Assignment –
Each entry must be reproduced precisely as it stands.

○ ○ ○

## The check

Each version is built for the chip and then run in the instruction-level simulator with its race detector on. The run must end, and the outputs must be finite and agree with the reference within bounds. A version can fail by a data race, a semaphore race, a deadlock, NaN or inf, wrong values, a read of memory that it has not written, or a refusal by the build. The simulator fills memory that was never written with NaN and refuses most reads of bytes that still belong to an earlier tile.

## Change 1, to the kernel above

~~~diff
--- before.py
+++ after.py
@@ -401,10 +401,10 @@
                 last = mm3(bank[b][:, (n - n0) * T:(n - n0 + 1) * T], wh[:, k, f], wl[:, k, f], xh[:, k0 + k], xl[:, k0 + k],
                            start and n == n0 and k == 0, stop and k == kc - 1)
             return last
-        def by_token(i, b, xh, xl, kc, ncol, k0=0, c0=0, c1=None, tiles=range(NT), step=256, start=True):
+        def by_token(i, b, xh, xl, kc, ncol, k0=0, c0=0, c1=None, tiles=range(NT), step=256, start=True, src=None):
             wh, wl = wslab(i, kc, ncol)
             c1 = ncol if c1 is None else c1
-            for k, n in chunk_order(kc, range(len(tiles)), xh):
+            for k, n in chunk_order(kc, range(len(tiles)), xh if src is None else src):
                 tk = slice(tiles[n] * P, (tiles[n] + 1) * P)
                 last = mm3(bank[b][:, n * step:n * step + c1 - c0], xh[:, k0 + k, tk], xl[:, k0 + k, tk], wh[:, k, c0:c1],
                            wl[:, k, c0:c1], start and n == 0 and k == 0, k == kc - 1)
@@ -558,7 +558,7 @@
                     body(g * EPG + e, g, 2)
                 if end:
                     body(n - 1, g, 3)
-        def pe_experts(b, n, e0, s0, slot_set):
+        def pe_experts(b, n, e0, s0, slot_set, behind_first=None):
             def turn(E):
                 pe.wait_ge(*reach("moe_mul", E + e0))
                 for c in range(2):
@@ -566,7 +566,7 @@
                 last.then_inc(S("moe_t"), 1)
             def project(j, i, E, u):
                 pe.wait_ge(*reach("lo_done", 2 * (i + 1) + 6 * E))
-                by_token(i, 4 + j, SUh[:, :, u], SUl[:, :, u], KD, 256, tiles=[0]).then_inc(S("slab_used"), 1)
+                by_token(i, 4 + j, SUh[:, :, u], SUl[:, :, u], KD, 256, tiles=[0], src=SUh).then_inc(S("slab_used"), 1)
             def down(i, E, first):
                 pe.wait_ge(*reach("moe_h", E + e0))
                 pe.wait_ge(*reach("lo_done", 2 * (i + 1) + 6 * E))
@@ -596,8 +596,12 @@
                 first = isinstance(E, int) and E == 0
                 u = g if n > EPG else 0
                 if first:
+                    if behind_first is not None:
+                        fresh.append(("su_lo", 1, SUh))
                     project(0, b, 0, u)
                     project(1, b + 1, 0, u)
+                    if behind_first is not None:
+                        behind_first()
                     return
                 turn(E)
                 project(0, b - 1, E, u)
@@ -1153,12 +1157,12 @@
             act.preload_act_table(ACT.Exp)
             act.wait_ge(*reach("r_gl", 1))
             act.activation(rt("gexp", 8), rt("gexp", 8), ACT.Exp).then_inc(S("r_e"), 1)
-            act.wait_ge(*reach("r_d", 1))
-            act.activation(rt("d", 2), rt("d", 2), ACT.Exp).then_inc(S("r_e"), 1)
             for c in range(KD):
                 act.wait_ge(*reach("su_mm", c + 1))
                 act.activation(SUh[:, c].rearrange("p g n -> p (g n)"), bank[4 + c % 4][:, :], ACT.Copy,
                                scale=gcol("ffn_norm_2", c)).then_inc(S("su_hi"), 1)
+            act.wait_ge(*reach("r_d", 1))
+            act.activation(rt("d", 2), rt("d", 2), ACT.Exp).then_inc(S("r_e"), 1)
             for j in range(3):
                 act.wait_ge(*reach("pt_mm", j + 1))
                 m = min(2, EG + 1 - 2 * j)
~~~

○ ○ ○

Task solution –
## The check

Each version is built for the chip and then run in the instruction-level simulator with its race detector on. The run must end, and the outputs must be finite and agree with the reference within bounds. A version can fail by a data race, a semaphore race, a deadlock, NaN or inf, wrong values, a read of memory that it has not written, or a refusal by the build. The simulator fills memory that was never written with NaN and refuses most reads of bytes that still belong to an earlier tile.

## Change 1, to the kernel above

~~~diff
--- before.py
+++ after.py
@@ -401,10 +401,10 @@
                 last = mm3(bank[b][:, (n - n0) * T:(n - n0 + 1) * T], wh[:, k, f], wl[:, k, f], xh[:, k0 + k], xl[:, k0 + k],
                            start and n == n0 and k == 0, stop and k == kc - 1)
             return last
-        def by_token(i, b, xh, xl, kc, ncol, k0=0, c0=0, c1=None, tiles=range(NT), step=256, start=True):
+        def by_token(i, b, xh, xl, kc, ncol, k0=0, c0=0, c1=None, tiles=range(NT), step=256, start=True, src=None):
             wh, wl = wslab(i, kc, ncol)
             c1 = ncol if c1 is None else c1
-            for k, n in chunk_order(kc, range(len(tiles)), xh):
+            for k, n in chunk_order(kc, range(len(tiles)), xh if src is None else src):
                 tk = slice(tiles[n] * P, (tiles[n] + 1) * P)
                 last = mm3(bank[b][:, n * step:n * step + c1 - c0], xh[:, k0 + k, tk], xl[:, k0 + k, tk], wh[:, k, c0:c1],
                            wl[:, k, c0:c1], start and n == 0 and k == 0, k == kc - 1)
@@ -558,7 +558,7 @@
                     body(g * EPG + e, g, 2)
                 if end:
                     body(n - 1, g, 3)
-        def pe_experts(b, n, e0, s0, slot_set):
+        def pe_experts(b, n, e0, s0, slot_set, behind_first=None):
             def turn(E):
                 pe.wait_ge(*reach("moe_mul", E + e0))
                 for c in range(2):
@@ -566,7 +566,7 @@
                 last.then_inc(S("moe_t"), 1)
             def project(j, i, E, u):
                 pe.wait_ge(*reach("lo_done", 2 * (i + 1) + 6 * E))
-                by_token(i, 4 + j, SUh[:, :, u], SUl[:, :, u], KD, 256, tiles=[0]).then_inc(S("slab_used"), 1)
+                by_token(i, 4 + j, SUh[:, :, u], SUl[:, :, u], KD, 256, tiles=[0], src=SUh).then_inc(S("slab_used"), 1)
             def down(i, E, first):
                 pe.wait_ge(*reach("moe_h", E + e0))
                 pe.wait_ge(*reach("lo_done", 2 * (i + 1) + 6 * E))
@@ -596,8 +596,12 @@
                 first = isinstance(E, int) and E == 0
                 u = g if n > EPG else 0
                 if first:
+                    if behind_first is not None:
+                        fresh.append(("su_lo", 1, SUh))
                     project(0, b, 0, u)
                     project(1, b + 1, 0, u)
+                    if behind_first is not None:
+                        behind_first()
                     return
                 turn(E)
                 project(0, b - 1, E, u)
@@ -1153,12 +1157,12 @@
             act.preload_act_table(ACT.Exp)
             act.wait_ge(*reach("r_gl", 1))
             act.activation(rt("gexp", 8), rt("gexp", 8), ACT.Exp).then_inc(S("r_e"), 1)
-            act.wait_ge(*reach("r_d", 1))
-            act.activation(rt("d", 2), rt("d", 2), ACT.Exp).then_inc(S("r_e"), 1)
             for c in range(KD):
                 act.wait_ge(*reach("su_mm", c + 1))
                 act.activation(SUh[:, c].rearrange("p g n -> p (g n)"), bank[4 + c % 4][:, :], ACT.Copy,
                                scale=gcol("ffn_norm_2", c)).then_inc(S("su_hi"), 1)
+            act.wait_ge(*reach("r_d", 1))
+            act.activation(rt("d", 2), rt("d", 2), ACT.Exp).then_inc(S("r_e"), 1)
             for j in range(3):
                 act.wait_ge(*reach("pt_mm", j + 1))
                 m = min(2, EG + 1 - 2 * j)
~~~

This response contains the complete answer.